• What to produce: Once you find the line containing "1. Hunks in order." in the data below, copy it and each following line exactly, up to and including the line containing "5. Could that", and nothing else.
*** Working data Section Begins ***
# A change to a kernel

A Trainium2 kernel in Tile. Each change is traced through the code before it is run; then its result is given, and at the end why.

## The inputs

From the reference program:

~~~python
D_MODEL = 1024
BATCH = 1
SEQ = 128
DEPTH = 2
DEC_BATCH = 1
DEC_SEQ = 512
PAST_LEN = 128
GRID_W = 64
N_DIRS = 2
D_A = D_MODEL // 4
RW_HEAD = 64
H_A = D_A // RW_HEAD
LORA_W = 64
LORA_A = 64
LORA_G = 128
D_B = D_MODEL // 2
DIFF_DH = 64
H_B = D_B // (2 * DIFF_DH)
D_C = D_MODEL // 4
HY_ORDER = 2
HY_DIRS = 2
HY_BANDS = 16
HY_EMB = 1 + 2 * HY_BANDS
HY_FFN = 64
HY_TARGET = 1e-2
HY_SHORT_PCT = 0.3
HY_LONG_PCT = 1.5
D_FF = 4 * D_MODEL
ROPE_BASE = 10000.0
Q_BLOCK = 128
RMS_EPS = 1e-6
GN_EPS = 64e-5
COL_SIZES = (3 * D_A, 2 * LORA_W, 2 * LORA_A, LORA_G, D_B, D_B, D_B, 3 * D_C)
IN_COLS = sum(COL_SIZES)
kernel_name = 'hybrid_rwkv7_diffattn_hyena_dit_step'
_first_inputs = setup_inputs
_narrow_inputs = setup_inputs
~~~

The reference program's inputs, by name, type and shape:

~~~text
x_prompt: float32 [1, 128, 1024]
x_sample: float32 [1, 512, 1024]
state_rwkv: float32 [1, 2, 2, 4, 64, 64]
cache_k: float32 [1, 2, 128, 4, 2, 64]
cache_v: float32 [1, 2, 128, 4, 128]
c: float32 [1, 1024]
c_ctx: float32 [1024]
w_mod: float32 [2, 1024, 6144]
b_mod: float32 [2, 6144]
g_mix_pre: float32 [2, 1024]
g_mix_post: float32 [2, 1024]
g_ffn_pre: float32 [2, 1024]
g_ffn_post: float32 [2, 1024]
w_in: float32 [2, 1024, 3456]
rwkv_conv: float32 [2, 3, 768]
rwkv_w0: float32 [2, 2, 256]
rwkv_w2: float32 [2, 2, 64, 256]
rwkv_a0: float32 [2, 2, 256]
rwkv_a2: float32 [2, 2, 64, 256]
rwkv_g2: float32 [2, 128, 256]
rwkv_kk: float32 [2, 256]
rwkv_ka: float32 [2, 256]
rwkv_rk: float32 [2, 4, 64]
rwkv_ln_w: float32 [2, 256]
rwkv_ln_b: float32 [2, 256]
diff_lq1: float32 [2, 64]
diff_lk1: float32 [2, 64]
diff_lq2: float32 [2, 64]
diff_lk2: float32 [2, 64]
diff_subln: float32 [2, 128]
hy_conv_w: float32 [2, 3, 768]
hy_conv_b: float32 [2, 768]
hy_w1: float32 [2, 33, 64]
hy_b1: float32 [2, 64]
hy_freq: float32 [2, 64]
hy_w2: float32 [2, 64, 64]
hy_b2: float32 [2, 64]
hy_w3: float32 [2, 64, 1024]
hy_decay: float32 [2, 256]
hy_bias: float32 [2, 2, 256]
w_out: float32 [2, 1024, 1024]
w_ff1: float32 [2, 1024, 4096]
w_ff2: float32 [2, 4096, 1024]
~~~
*** Working data Section Ends ***
*** Working data Section Begins ***
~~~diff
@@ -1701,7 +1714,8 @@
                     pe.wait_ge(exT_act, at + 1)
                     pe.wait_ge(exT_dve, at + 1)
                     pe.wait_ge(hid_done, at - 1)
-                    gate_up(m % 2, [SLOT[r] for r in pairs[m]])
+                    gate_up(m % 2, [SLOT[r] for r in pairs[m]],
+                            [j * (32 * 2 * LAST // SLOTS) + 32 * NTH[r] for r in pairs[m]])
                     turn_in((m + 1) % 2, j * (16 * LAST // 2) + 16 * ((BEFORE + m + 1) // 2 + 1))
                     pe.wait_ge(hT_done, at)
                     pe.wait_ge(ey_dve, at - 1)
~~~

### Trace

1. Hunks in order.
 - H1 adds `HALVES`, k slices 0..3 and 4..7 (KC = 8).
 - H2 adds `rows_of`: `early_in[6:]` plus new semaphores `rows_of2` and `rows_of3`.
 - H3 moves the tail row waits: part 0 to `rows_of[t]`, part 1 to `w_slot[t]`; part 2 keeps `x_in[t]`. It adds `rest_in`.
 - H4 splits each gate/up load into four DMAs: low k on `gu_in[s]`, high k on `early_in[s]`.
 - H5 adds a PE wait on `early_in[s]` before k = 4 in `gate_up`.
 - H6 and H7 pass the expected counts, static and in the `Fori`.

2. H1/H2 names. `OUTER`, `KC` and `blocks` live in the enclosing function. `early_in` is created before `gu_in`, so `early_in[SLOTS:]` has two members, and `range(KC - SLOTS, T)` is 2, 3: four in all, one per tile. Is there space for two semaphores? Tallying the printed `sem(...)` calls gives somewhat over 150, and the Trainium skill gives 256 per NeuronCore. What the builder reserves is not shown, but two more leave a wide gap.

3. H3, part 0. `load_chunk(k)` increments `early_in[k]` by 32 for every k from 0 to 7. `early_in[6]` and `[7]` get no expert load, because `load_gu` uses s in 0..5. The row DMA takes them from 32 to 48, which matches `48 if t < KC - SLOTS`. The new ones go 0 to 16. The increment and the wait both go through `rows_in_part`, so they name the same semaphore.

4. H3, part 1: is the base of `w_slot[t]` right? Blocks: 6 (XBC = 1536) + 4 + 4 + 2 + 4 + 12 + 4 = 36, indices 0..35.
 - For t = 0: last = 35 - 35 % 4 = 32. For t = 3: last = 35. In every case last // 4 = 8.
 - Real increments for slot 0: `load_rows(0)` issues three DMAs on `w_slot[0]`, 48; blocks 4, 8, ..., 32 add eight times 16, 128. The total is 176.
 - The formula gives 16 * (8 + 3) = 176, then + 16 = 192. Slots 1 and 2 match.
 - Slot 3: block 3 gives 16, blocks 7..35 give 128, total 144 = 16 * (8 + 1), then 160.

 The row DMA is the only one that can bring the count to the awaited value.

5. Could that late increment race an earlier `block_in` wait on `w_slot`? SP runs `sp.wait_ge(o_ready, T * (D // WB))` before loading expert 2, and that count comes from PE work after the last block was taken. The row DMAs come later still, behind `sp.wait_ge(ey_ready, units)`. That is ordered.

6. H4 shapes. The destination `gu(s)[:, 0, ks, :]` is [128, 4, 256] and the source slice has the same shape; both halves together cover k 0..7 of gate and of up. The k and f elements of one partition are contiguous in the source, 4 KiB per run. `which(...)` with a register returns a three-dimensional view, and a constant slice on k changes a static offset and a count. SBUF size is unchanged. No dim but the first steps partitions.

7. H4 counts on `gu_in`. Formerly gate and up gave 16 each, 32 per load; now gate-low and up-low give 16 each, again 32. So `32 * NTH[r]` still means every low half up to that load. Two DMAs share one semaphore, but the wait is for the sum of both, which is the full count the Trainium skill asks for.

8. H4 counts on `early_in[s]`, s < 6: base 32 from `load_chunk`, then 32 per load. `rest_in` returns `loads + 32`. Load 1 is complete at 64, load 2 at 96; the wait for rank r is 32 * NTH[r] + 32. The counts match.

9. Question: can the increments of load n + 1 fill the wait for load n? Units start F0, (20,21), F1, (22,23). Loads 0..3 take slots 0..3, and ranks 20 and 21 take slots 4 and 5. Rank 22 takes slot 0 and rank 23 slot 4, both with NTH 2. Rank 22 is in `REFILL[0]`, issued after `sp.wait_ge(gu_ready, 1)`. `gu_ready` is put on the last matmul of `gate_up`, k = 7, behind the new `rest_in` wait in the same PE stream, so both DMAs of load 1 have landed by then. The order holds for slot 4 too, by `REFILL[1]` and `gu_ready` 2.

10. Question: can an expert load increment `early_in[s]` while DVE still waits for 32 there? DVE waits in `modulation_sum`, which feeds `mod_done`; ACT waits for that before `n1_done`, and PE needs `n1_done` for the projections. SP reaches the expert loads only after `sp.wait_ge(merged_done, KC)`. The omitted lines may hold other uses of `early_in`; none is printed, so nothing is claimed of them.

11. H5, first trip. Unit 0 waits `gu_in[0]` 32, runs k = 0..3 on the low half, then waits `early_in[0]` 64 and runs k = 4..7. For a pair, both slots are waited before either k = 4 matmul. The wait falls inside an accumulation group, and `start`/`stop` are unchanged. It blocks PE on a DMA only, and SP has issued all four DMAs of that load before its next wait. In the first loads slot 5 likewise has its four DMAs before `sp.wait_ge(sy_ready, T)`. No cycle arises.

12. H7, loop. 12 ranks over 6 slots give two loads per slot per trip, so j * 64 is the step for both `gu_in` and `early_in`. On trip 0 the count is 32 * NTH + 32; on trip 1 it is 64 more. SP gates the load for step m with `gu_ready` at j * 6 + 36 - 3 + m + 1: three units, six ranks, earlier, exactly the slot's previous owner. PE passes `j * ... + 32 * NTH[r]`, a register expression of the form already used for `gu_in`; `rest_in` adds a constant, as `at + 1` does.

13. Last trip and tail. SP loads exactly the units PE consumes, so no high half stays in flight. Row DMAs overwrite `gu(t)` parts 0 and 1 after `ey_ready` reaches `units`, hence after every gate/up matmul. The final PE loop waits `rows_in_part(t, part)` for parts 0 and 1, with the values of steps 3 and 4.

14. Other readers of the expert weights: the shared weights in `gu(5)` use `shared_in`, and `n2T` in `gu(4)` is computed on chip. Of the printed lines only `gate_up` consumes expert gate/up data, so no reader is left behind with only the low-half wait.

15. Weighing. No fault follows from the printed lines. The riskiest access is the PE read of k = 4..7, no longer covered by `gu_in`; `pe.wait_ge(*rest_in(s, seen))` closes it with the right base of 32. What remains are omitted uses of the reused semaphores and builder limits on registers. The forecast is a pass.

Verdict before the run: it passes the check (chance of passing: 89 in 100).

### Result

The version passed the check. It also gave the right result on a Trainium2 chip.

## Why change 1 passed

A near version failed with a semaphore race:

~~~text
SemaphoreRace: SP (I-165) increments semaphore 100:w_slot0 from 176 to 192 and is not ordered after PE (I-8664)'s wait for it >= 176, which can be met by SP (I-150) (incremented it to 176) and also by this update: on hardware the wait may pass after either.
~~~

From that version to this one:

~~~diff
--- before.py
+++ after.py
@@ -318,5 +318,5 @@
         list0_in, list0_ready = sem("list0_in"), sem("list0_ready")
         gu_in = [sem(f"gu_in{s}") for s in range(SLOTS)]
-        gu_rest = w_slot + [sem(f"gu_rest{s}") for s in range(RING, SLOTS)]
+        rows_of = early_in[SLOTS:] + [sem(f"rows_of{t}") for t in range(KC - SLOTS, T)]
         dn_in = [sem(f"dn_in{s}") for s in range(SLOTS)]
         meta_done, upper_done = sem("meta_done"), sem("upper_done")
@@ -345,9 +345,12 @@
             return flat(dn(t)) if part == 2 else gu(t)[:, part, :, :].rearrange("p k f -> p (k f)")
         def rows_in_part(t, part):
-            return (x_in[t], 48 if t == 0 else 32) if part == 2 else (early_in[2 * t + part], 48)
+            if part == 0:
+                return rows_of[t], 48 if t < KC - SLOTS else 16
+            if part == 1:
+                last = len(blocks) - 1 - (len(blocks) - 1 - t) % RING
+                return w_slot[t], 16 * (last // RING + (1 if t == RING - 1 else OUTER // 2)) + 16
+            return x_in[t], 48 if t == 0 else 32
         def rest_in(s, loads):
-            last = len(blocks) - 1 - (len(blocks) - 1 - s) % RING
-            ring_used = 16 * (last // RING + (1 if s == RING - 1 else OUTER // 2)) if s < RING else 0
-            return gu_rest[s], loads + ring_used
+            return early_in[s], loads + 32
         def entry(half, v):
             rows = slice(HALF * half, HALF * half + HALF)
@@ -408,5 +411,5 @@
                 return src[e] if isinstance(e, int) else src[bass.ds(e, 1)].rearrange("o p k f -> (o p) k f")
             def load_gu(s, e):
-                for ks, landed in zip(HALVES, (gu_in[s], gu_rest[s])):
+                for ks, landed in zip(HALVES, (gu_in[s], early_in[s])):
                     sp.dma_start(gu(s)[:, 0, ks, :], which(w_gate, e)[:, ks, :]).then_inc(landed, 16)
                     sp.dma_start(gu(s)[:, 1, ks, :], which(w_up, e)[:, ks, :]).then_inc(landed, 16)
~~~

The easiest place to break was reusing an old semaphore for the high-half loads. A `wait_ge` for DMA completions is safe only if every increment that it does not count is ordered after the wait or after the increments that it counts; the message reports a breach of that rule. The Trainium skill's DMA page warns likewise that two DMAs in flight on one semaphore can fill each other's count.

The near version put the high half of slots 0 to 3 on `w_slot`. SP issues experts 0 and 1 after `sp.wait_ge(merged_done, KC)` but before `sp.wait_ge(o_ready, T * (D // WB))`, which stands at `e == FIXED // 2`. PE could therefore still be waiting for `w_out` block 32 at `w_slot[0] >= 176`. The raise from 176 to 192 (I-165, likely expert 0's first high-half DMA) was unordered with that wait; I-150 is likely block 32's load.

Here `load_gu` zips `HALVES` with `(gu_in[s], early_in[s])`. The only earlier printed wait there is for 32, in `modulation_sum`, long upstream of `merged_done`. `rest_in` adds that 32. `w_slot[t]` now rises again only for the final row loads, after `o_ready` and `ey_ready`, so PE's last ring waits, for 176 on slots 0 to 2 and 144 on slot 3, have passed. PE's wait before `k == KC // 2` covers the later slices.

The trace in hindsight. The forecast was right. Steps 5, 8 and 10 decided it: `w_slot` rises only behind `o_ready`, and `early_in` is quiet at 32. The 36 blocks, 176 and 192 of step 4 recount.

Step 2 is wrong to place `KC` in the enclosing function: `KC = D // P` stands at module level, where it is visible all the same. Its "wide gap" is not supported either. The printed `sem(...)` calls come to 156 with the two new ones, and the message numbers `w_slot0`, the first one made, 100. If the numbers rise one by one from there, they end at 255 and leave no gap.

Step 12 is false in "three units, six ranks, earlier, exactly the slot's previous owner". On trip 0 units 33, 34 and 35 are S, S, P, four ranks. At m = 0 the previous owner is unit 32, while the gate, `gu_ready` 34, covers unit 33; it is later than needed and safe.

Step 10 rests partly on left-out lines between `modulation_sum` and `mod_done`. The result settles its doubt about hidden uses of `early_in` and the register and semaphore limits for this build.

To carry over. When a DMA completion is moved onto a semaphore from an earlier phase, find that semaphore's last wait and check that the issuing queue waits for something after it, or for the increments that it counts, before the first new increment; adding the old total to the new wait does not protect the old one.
*** Working data Section Ends ***
*** Working data Section Begins ***
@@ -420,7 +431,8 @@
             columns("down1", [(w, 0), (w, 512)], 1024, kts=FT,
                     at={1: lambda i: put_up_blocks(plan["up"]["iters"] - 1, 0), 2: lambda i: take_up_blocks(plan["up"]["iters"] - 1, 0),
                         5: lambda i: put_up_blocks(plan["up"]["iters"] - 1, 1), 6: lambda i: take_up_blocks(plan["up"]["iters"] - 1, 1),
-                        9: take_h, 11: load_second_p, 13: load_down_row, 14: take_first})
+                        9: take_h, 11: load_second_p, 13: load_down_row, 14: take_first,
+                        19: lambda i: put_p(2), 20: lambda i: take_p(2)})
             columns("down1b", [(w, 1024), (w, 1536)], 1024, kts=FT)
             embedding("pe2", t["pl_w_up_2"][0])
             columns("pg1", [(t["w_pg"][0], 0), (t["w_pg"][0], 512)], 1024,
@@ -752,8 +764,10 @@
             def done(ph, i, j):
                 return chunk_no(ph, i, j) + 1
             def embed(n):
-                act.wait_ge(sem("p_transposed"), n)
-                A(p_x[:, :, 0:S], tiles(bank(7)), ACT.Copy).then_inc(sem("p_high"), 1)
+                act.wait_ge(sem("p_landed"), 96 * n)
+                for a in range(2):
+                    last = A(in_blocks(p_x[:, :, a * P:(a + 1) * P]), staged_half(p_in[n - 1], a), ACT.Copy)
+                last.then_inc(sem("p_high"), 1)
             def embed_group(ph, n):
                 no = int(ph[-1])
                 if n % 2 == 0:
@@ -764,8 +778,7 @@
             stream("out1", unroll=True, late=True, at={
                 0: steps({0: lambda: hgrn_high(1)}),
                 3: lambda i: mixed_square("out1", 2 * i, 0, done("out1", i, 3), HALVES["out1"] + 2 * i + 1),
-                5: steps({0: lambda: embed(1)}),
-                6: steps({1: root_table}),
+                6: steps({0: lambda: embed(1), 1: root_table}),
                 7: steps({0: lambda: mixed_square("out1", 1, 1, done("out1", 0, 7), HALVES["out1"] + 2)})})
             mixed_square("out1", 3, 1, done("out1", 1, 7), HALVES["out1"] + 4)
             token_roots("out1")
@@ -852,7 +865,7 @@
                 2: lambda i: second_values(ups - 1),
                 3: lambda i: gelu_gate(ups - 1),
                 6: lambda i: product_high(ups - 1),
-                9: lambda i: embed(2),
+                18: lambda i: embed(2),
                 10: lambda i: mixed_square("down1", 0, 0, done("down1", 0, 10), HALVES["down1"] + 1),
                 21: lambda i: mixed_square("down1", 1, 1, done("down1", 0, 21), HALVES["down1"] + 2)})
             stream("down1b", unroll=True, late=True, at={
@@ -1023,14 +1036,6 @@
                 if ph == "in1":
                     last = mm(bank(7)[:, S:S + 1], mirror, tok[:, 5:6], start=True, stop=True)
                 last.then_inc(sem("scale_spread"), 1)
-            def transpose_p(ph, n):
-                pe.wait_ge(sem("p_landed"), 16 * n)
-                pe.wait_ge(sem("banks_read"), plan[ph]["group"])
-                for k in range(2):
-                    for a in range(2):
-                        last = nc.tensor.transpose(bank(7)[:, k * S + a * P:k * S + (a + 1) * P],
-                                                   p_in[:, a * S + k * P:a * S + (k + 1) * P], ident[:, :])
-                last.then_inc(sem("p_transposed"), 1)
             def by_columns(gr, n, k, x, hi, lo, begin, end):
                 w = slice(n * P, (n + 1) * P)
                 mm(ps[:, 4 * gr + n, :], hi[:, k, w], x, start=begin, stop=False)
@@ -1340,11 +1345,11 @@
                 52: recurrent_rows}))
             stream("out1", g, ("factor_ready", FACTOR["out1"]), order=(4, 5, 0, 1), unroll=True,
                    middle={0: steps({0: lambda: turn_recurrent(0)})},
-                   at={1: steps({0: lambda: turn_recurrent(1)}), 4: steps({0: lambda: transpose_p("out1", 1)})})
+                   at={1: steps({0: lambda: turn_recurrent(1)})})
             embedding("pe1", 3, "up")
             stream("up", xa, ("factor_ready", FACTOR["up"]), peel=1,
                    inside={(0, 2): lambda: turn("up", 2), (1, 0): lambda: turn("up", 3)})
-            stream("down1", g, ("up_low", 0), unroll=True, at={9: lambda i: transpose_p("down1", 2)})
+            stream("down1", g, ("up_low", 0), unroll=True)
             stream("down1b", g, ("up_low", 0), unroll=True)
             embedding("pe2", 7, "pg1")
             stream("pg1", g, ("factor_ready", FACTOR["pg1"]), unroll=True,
*** Working data Section Ends ***
• Answer to the problem:
1. Hunks in order.
 - H1 adds `HALVES`, k slices 0..3 and 4..7 (KC = 8).
 - H2 adds `rows_of`: `early_in[6:]` plus new semaphores `rows_of2` and `rows_of3`.
 - H3 moves the tail row waits: part 0 to `rows_of[t]`, part 1 to `w_slot[t]`; part 2 keeps `x_in[t]`. It adds `rest_in`.
 - H4 splits each gate/up load into four DMAs: low k on `gu_in[s]`, high k on `early_in[s]`.
 - H5 adds a PE wait on `early_in[s]` before k = 4 in `gate_up`.
 - H6 and H7 pass the expected counts, static and in the `Fori`.

2. H1/H2 names. `OUTER`, `KC` and `blocks` live in the enclosing function. `early_in` is created before `gu_in`, so `early_in[SLOTS:]` has two members, and `range(KC - SLOTS, T)` is 2, 3: four in all, one per tile. Is there space for two semaphores? Tallying the printed `sem(...)` calls gives somewhat over 150, and the Trainium skill gives 256 per NeuronCore. What the builder reserves is not shown, but two more leave a wide gap.

3. H3, part 0. `load_chunk(k)` increments `early_in[k]` by 32 for every k from 0 to 7. `early_in[6]` and `[7]` get no expert load, because `load_gu` uses s in 0..5. The row DMA takes them from 32 to 48, which matches `48 if t < KC - SLOTS`. The new ones go 0 to 16. The increment and the wait both go through `rows_in_part`, so they name the same semaphore.

4. H3, part 1: is the base of `w_slot[t]` right? Blocks: 6 (XBC = 1536) + 4 + 4 + 2 + 4 + 12 + 4 = 36, indices 0..35.
 - For t = 0: last = 35 - 35 % 4 = 32. For t = 3: last = 35. In every case last // 4 = 8.
 - Real increments for slot 0: `load_rows(0)` issues three DMAs on `w_slot[0]`, 48; blocks 4, 8, ..., 32 add eight times 16, 128. The total is 176.
 - The formula gives 16 * (8 + 3) = 176, then + 16 = 192. Slots 1 and 2 match.
 - Slot 3: block 3 gives 16, blocks 7..35 give 128, total 144 = 16 * (8 + 1), then 160.

 The row DMA is the only one that can bring the count to the awaited value.

5. Could that late increment race an earlier `block_in` wait on `w_slot`? SP runs `sp.wait_ge(o_ready, T * (D // WB))` before loading expert 2, and that count comes from PE work after the last block was taken. The row DMAs come later still, behind `sp.wait_ge(ey_ready, units)`. That is ordered.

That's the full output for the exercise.